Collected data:
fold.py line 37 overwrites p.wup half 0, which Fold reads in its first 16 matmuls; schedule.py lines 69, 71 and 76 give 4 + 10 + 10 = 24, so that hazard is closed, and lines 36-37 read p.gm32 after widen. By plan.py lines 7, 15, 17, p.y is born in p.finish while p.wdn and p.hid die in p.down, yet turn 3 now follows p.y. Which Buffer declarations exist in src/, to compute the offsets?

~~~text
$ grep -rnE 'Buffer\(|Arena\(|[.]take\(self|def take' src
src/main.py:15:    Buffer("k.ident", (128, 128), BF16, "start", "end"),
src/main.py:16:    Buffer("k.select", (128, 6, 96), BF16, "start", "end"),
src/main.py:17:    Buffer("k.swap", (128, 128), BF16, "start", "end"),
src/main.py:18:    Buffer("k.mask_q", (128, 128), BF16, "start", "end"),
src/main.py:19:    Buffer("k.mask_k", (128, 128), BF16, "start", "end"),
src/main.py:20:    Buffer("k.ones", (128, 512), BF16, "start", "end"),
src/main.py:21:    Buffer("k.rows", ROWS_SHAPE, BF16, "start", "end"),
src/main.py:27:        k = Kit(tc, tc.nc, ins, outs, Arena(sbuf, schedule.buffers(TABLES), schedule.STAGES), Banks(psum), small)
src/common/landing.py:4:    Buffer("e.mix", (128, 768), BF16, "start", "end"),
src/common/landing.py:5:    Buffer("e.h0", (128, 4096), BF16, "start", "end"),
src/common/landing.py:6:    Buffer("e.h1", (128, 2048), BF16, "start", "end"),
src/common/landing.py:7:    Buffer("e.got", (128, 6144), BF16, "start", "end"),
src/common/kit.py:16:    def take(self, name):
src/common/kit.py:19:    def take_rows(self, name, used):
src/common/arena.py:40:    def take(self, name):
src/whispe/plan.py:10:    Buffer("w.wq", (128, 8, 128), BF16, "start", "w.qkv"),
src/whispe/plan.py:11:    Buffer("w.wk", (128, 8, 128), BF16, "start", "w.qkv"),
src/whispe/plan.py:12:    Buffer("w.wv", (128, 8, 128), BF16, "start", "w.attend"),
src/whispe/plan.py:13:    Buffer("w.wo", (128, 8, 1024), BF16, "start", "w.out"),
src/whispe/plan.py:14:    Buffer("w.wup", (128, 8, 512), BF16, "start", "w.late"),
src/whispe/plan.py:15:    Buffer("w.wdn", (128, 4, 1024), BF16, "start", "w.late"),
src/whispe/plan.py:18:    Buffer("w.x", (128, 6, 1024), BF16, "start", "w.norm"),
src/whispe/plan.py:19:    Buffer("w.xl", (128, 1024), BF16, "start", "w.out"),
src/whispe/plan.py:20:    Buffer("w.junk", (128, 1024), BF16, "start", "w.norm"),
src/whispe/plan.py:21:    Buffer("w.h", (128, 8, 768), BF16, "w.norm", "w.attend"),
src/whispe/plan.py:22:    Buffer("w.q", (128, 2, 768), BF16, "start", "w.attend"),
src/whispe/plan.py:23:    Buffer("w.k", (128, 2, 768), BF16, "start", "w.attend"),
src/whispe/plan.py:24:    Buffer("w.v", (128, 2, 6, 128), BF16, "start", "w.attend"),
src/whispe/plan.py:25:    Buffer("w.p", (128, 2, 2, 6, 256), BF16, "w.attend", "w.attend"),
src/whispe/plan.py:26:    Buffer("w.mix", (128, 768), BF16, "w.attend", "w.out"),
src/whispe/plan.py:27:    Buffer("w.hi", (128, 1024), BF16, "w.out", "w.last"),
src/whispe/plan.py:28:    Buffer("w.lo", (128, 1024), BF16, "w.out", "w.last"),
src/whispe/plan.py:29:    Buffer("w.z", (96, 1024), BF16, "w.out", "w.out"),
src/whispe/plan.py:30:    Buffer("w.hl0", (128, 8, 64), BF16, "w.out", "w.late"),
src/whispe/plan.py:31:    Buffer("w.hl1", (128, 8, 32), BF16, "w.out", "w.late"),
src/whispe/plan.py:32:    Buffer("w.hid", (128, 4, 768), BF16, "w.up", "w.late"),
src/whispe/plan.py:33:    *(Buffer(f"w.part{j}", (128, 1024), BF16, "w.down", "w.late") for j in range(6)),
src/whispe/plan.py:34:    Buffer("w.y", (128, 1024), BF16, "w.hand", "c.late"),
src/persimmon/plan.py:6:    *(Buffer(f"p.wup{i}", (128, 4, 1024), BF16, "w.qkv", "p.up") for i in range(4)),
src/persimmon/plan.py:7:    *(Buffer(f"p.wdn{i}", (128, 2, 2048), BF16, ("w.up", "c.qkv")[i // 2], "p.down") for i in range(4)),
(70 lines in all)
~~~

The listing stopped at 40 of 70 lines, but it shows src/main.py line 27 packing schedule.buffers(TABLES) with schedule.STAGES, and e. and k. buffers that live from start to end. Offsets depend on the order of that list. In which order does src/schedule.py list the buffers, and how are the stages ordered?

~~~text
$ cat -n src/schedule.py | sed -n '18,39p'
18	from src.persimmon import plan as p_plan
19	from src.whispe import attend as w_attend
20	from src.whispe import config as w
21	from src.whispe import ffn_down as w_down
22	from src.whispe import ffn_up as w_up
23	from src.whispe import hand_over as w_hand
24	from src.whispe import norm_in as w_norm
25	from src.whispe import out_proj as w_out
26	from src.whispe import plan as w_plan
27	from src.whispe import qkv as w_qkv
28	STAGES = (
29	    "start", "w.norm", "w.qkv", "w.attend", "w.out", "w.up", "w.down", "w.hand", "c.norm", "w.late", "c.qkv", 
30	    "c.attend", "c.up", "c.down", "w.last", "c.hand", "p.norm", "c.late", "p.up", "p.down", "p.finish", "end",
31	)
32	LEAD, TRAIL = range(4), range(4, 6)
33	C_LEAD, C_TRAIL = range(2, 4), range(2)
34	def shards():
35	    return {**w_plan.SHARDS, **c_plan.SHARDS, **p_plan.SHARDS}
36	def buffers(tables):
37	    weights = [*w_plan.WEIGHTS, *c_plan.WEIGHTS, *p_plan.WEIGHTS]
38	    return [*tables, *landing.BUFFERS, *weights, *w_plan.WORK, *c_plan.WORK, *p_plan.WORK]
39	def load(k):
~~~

* _Work item_: The records above are to be copied out exactly, line for line.

* _Answer section_:
fold.py line 37 overwrites p.wup half 0, which Fold reads in its first 16 matmuls; schedule.py lines 69, 71 and 76 give 4 + 10 + 10 = 24, so that hazard is closed, and lines 36-37 read p.gm32 after widen. By plan.py lines 7, 15, 17, p.y is born in p.finish while p.wdn and p.hid die in p.down, yet turn 3 now follows p.y. Which Buffer declarations exist in src/, to compute the offsets?

~~~text
$ grep -rnE 'Buffer\(|Arena\(|[.]take\(self|def take' src
src/main.py:15:    Buffer("k.ident", (128, 128), BF16, "start", "end"),
src/main.py:16:    Buffer("k.select", (128, 6, 96), BF16, "start", "end"),
src/main.py:17:    Buffer("k.swap", (128, 128), BF16, "start", "end"),
src/main.py:18:    Buffer("k.mask_q", (128, 128), BF16, "start", "end"),
src/main.py:19:    Buffer("k.mask_k", (128, 128), BF16, "start", "end"),
src/main.py:20:    Buffer("k.ones", (128, 512), BF16, "start", "end"),
src/main.py:21:    Buffer("k.rows", ROWS_SHAPE, BF16, "start", "end"),
src/main.py:27:        k = Kit(tc, tc.nc, ins, outs, Arena(sbuf, schedule.buffers(TABLES), schedule.STAGES), Banks(psum), small)
src/common/landing.py:4:    Buffer("e.mix", (128, 768), BF16, "start", "end"),
src/common/landing.py:5:    Buffer("e.h0", (128, 4096), BF16, "start", "end"),
src/common/landing.py:6:    Buffer("e.h1", (128, 2048), BF16, "start", "end"),
src/common/landing.py:7:    Buffer("e.got", (128, 6144), BF16, "start", "end"),
src/common/kit.py:16:    def take(self, name):
src/common/kit.py:19:    def take_rows(self, name, used):
src/common/arena.py:40:    def take(self, name):
src/whispe/plan.py:10:    Buffer("w.wq", (128, 8, 128), BF16, "start", "w.qkv"),
src/whispe/plan.py:11:    Buffer("w.wk", (128, 8, 128), BF16, "start", "w.qkv"),
src/whispe/plan.py:12:    Buffer("w.wv", (128, 8, 128), BF16, "start", "w.attend"),
src/whispe/plan.py:13:    Buffer("w.wo", (128, 8, 1024), BF16, "start", "w.out"),
src/whispe/plan.py:14:    Buffer("w.wup", (128, 8, 512), BF16, "start", "w.late"),
src/whispe/plan.py:15:    Buffer("w.wdn", (128, 4, 1024), BF16, "start", "w.late"),
src/whispe/plan.py:18:    Buffer("w.x", (128, 6, 1024), BF16, "start", "w.norm"),
src/whispe/plan.py:19:    Buffer("w.xl", (128, 1024), BF16, "start", "w.out"),
src/whispe/plan.py:20:    Buffer("w.junk", (128, 1024), BF16, "start", "w.norm"),
src/whispe/plan.py:21:    Buffer("w.h", (128, 8, 768), BF16, "w.norm", "w.attend"),
src/whispe/plan.py:22:    Buffer("w.q", (128, 2, 768), BF16, "start", "w.attend"),
src/whispe/plan.py:23:    Buffer("w.k", (128, 2, 768), BF16, "start", "w.attend"),
src/whispe/plan.py:24:    Buffer("w.v", (128, 2, 6, 128), BF16, "start", "w.attend"),
src/whispe/plan.py:25:    Buffer("w.p", (128, 2, 2, 6, 256), BF16, "w.attend", "w.attend"),
src/whispe/plan.py:26:    Buffer("w.mix", (128, 768), BF16, "w.attend", "w.out"),
src/whispe/plan.py:27:    Buffer("w.hi", (128, 1024), BF16, "w.out", "w.last"),
src/whispe/plan.py:28:    Buffer("w.lo", (128, 1024), BF16, "w.out", "w.last"),
src/whispe/plan.py:29:    Buffer("w.z", (96, 1024), BF16, "w.out", "w.out"),
src/whispe/plan.py:30:    Buffer("w.hl0", (128, 8, 64), BF16, "w.out", "w.late"),
src/whispe/plan.py:31:    Buffer("w.hl1", (128, 8, 32), BF16, "w.out", "w.late"),
src/whispe/plan.py:32:    Buffer("w.hid", (128, 4, 768), BF16, "w.up", "w.late"),
src/whispe/plan.py:33:    *(Buffer(f"w.part{j}", (128, 1024), BF16, "w.down", "w.late") for j in range(6)),
src/whispe/plan.py:34:    Buffer("w.y", (128, 1024), BF16, "w.hand", "c.late"),
src/persimmon/plan.py:6:    *(Buffer(f"p.wup{i}", (128, 4, 1024), BF16, "w.qkv", "p.up") for i in range(4)),
src/persimmon/plan.py:7:    *(Buffer(f"p.wdn{i}", (128, 2, 2048), BF16, ("w.up", "c.qkv")[i // 2], "p.down") for i in range(4)),
(70 lines in all)
~~~

The listing stopped at 40 of 70 lines, but it shows src/main.py line 27 packing schedule.buffers(TABLES) with schedule.STAGES, and e. and k. buffers that live from start to end. Offsets depend on the order of that list. In which order does src/schedule.py list the buffers, and how are the stages ordered?

~~~text
$ cat -n src/schedule.py | sed -n '18,39p'
18	from src.persimmon import plan as p_plan
19	from src.whispe import attend as w_attend
20	from src.whispe import config as w
21	from src.whispe import ffn_down as w_down
22	from src.whispe import ffn_up as w_up
23	from src.whispe import hand_over as w_hand
24	from src.whispe import norm_in as w_norm
25	from src.whispe import out_proj as w_out
26	from src.whispe import plan as w_plan
27	from src.whispe import qkv as w_qkv
28	STAGES = (
29	    "start", "w.norm", "w.qkv", "w.attend", "w.out", "w.up", "w.down", "w.hand", "c.norm", "w.late", "c.qkv", 
30	    "c.attend", "c.up", "c.down", "w.last", "c.hand", "p.norm", "c.late", "p.up", "p.down", "p.finish", "end",
31	)
32	LEAD, TRAIL = range(4), range(4, 6)
33	C_LEAD, C_TRAIL = range(2, 4), range(2)
34	def shards():
35	    return {**w_plan.SHARDS, **c_plan.SHARDS, **p_plan.SHARDS}
36	def buffers(tables):
37	    weights = [*w_plan.WEIGHTS, *c_plan.WEIGHTS, *p_plan.WEIGHTS]
38	    return [*tables, *landing.BUFFERS, *weights, *w_plan.WORK, *c_plan.WORK, *p_plan.WORK]
39	def load(k):
~~~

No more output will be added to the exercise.